EXCERPTED RECORDS: Begin

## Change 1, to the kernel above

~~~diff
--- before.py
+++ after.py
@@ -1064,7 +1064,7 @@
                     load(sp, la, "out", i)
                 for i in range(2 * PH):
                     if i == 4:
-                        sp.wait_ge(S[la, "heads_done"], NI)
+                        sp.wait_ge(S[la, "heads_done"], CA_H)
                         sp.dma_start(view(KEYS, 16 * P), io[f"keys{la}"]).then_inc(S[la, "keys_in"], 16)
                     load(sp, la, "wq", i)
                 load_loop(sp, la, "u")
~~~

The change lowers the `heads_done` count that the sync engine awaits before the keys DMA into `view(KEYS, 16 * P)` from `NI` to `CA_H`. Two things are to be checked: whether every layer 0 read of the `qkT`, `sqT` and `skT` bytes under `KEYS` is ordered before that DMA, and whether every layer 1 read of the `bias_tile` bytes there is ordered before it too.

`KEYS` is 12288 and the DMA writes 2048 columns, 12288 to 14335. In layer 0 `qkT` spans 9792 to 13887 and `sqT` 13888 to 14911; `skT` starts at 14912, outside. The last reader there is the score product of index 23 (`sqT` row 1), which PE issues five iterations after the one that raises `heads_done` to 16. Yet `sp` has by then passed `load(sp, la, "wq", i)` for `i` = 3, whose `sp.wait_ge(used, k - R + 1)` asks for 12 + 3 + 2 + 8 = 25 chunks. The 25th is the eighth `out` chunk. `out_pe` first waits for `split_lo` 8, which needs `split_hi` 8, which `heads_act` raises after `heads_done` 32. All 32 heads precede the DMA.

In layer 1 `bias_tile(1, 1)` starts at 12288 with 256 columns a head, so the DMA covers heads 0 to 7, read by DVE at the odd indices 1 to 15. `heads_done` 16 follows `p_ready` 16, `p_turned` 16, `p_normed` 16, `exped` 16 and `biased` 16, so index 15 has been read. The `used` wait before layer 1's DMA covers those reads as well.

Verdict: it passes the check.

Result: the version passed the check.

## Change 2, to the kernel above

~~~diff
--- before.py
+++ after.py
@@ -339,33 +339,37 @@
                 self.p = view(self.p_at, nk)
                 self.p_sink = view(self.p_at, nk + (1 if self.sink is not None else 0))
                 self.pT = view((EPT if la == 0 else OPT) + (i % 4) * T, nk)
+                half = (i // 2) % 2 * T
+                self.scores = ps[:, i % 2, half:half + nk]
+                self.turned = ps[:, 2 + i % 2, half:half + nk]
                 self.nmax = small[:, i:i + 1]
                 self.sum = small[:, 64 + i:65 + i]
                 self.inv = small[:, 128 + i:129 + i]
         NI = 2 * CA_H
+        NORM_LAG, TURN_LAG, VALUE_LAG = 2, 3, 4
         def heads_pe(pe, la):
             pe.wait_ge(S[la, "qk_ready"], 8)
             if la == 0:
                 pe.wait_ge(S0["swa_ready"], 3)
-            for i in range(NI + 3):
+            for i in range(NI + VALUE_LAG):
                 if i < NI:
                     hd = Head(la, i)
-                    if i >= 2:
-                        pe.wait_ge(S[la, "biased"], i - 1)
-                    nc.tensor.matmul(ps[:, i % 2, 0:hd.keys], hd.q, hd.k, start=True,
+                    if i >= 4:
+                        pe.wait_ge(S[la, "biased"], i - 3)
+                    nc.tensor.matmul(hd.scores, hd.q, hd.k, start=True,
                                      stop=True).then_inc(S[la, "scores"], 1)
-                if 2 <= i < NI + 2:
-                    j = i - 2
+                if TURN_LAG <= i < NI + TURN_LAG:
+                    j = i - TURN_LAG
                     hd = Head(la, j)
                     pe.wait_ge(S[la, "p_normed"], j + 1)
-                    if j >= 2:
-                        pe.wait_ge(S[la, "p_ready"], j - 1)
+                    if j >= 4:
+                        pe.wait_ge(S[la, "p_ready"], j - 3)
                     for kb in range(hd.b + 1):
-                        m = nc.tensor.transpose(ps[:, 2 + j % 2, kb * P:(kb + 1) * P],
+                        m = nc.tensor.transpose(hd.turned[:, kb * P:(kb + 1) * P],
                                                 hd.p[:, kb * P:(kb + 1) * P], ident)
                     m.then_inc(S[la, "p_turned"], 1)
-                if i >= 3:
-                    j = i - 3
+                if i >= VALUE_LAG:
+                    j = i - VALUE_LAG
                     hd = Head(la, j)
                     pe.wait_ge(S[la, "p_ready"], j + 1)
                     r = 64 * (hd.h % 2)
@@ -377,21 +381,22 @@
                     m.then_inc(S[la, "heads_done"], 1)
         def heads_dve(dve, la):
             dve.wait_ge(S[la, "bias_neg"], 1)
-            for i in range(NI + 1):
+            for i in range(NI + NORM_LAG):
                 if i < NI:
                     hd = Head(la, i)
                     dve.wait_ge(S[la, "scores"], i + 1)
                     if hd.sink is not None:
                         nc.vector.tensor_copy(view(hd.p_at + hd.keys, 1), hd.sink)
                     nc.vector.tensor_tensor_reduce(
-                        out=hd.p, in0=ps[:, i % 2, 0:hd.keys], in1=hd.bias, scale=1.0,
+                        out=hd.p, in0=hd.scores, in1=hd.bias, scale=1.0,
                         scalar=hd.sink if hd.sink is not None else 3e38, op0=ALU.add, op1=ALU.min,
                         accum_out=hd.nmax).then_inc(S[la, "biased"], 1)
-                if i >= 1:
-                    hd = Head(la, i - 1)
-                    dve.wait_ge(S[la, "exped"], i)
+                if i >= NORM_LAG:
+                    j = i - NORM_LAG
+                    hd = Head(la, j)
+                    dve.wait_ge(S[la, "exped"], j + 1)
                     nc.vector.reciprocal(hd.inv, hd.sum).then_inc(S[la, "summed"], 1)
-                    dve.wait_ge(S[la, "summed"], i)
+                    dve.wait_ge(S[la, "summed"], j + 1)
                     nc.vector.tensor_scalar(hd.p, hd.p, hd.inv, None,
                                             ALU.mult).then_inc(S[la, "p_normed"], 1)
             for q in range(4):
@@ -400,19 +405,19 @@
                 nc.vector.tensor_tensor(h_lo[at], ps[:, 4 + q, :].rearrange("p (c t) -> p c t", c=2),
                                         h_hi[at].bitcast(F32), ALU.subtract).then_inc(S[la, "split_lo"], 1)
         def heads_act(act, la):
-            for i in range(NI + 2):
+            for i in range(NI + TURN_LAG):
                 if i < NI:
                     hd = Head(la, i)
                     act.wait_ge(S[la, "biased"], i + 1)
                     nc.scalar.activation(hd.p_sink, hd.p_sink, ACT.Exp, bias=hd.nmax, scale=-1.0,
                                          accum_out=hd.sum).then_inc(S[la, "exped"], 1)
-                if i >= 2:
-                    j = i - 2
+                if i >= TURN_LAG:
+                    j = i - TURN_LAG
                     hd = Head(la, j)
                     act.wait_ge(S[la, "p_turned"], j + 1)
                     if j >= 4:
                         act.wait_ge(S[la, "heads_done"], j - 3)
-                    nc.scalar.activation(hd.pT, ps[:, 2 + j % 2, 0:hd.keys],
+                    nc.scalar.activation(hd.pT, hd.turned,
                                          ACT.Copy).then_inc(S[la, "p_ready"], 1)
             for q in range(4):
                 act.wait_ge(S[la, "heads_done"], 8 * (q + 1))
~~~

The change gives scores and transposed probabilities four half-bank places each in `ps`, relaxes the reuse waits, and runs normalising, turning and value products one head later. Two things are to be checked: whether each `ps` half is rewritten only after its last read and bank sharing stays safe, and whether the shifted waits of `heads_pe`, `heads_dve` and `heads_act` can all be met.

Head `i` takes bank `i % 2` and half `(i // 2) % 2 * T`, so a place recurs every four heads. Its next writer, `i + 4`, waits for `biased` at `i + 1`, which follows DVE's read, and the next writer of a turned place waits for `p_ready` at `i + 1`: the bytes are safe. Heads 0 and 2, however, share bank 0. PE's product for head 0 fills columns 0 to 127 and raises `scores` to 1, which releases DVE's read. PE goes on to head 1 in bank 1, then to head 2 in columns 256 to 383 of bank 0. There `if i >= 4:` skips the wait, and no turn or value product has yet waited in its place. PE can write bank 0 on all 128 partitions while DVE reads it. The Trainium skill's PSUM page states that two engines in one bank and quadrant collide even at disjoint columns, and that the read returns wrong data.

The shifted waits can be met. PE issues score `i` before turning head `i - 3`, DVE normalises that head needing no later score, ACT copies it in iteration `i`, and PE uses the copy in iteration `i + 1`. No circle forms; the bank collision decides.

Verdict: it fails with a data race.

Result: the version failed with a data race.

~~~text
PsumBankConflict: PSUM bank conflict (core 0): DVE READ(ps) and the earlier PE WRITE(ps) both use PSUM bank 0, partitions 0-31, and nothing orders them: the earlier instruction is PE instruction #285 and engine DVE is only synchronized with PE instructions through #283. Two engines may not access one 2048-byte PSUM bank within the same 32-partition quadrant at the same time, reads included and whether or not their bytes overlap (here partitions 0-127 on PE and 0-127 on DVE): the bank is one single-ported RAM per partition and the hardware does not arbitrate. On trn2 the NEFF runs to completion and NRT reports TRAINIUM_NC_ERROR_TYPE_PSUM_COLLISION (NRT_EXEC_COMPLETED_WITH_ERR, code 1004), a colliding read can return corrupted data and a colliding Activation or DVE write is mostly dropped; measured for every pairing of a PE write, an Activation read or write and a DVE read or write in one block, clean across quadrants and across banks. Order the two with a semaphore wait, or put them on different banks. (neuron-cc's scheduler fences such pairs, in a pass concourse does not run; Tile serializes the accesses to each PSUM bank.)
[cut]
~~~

EXCERPTED RECORDS: End

WHAT THE TASK REQUIRES >>
Look above for every line with the word "nmax" and copy it.

ANSWER TO THE EXERCISE >>
                 self.nmax = small[:, i:i + 1]
                         accum_out=hd.nmax).then_inc(S[la, "biased"], 1)
                     nc.scalar.activation(hd.p_sink, hd.p_sink, ACT.Exp, bias=hd.nmax, scale=-1.0,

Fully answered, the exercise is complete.